◆ Problem description: The output should consist solely of the line containing "Verdict: it gives wrong values." and all lines after it through the final line of the entries below, reproduced exactly.

◆ Provided information:
---

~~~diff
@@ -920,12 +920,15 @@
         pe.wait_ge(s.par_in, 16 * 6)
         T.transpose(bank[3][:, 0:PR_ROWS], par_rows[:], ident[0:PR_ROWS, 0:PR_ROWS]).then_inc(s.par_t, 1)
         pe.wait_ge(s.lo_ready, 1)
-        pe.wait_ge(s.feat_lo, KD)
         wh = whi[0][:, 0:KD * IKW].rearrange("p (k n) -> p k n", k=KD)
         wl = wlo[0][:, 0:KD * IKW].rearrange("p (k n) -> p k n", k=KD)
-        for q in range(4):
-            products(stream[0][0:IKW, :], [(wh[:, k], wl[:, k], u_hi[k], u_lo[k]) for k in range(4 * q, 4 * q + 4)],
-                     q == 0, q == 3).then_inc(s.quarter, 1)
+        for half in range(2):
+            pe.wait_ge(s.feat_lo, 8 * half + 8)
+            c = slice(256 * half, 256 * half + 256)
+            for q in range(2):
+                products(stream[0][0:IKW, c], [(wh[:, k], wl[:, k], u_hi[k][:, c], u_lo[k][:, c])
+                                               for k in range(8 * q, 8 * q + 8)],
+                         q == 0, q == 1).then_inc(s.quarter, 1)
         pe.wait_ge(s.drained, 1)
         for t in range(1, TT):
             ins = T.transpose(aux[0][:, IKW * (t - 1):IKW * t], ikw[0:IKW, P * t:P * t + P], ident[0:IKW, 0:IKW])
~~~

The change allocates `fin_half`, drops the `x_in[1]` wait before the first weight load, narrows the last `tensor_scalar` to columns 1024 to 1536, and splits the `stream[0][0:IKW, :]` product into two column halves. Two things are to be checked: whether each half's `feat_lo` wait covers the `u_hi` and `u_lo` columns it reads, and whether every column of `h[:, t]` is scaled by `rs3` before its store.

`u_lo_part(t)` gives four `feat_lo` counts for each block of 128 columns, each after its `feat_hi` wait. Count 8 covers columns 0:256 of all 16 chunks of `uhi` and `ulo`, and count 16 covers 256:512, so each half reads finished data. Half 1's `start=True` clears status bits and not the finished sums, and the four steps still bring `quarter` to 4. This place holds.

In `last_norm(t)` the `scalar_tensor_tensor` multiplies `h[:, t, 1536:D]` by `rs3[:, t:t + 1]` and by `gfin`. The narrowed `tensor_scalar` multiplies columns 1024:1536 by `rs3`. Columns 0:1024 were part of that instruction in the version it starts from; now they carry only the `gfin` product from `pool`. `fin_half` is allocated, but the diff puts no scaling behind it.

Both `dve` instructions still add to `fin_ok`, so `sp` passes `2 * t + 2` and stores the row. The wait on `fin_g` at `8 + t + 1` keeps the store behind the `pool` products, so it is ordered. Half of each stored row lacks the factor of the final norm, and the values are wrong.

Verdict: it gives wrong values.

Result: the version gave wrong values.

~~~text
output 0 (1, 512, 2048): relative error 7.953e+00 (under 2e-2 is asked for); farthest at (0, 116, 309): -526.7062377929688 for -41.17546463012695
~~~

---

◆ Task output:
Verdict: it gives wrong values.

Result: the version gave wrong values.

~~~text
output 0 (1, 512, 2048): relative error 7.953e+00 (under 2e-2 is asked for); farthest at (0, 116, 309): -526.7062377929688 for -41.17546463012695
~~~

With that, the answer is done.